[TASK DIRECTIONS]: Write out exactly the lines running from the line that includes "na_norm_a(1, 0, 512)" to the end of the data, both ends included, and nothing besides.

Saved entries

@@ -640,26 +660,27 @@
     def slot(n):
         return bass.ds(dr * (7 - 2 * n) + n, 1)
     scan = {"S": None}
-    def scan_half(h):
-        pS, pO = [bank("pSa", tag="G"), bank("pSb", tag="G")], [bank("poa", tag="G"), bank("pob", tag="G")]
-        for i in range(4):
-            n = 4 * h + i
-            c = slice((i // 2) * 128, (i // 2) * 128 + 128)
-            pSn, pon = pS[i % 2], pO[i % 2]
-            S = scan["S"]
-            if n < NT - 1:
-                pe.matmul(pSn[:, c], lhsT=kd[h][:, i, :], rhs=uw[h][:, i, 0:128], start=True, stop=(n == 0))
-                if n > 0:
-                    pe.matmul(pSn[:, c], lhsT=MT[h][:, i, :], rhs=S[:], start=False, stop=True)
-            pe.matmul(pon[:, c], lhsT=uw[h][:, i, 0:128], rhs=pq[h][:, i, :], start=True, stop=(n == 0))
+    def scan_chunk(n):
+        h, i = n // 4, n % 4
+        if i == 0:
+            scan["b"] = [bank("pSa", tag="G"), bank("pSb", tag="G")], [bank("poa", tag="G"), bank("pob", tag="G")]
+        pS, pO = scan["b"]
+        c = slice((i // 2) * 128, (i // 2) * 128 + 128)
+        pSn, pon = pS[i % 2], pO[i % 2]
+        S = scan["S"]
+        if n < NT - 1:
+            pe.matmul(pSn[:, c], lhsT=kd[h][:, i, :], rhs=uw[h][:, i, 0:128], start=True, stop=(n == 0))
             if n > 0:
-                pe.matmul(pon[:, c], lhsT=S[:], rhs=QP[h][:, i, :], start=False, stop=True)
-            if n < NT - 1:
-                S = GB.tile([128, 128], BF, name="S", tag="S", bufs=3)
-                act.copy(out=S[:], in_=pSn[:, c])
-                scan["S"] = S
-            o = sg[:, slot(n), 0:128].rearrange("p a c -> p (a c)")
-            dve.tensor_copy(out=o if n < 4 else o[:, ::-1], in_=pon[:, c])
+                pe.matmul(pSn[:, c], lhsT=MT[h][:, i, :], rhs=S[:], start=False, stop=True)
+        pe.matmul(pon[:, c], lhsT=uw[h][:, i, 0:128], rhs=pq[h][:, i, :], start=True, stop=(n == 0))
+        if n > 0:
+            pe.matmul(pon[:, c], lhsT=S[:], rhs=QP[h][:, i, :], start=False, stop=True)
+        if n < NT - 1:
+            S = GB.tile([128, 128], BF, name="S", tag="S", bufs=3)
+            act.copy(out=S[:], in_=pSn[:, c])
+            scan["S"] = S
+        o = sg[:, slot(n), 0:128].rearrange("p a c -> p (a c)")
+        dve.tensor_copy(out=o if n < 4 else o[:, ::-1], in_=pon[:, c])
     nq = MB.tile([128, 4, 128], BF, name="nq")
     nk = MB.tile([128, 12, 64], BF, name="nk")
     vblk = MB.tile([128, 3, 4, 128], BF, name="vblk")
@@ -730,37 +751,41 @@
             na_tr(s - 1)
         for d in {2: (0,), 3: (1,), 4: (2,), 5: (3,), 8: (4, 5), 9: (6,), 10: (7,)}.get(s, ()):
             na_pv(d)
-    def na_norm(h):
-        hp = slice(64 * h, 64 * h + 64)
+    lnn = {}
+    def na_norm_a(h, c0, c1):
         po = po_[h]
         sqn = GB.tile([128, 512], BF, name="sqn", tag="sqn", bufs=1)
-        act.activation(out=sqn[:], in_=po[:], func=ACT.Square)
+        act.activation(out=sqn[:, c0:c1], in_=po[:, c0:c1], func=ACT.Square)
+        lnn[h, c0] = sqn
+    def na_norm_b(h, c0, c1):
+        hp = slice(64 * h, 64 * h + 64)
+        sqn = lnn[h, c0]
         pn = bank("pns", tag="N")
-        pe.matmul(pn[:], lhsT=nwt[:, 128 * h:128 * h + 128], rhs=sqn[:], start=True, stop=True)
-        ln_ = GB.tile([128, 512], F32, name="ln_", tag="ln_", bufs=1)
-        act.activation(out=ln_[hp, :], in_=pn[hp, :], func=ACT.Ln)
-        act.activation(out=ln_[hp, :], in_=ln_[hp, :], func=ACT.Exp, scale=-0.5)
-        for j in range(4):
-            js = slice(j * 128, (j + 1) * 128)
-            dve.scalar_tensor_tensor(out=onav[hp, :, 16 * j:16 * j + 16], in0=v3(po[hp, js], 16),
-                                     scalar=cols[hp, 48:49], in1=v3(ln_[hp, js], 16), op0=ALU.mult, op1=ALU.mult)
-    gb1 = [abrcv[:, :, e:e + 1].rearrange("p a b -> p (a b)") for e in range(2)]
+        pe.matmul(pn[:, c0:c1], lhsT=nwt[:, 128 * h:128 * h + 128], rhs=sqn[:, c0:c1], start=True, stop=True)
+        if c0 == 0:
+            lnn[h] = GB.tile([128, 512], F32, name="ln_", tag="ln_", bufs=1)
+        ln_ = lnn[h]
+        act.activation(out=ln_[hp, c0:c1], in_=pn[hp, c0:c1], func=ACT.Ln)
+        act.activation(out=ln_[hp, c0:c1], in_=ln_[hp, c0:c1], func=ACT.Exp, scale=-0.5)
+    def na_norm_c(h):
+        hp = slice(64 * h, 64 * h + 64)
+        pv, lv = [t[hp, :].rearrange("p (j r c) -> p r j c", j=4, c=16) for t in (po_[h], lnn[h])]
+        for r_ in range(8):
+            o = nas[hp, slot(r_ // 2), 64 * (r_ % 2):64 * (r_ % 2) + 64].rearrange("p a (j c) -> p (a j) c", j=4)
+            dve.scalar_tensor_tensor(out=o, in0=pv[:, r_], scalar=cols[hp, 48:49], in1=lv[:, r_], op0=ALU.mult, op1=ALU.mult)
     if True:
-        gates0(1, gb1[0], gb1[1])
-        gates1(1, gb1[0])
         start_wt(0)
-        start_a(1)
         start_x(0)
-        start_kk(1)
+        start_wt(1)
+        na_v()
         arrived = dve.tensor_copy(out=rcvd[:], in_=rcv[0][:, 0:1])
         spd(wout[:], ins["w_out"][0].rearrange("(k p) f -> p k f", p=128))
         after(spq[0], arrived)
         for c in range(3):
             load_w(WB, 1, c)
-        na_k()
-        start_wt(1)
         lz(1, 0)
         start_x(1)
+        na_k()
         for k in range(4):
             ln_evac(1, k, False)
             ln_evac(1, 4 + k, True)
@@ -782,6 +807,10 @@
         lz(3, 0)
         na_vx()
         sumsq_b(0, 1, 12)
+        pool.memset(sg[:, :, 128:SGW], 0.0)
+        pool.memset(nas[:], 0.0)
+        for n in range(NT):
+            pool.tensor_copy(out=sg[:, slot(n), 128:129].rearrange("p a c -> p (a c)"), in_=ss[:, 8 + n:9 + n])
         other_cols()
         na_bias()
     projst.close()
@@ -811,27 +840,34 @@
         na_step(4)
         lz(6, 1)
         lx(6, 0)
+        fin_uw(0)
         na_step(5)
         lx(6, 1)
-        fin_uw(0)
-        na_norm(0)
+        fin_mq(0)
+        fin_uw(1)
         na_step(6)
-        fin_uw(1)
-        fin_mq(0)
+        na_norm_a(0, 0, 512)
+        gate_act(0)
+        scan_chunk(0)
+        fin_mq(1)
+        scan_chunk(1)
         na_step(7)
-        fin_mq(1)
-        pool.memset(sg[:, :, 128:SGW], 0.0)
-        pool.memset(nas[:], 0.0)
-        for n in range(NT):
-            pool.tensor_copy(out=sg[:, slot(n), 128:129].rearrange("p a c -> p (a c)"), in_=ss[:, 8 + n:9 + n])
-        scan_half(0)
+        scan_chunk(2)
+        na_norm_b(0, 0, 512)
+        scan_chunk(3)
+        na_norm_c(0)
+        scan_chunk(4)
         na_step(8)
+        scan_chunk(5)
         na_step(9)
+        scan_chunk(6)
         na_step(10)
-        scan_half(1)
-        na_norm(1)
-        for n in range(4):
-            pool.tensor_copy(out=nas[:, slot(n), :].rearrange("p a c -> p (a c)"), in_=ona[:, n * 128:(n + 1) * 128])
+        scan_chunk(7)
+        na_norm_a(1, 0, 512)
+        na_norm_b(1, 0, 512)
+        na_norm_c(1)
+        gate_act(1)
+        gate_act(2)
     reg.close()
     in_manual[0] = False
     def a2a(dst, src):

[EXERCISE SOLUTION]:
+        na_norm_a(1, 0, 512)
+        na_norm_b(1, 0, 512)
+        na_norm_c(1)
+        gate_act(1)
+        gate_act(2)
     reg.close()
     in_manual[0] = False
     def a2a(dst, src):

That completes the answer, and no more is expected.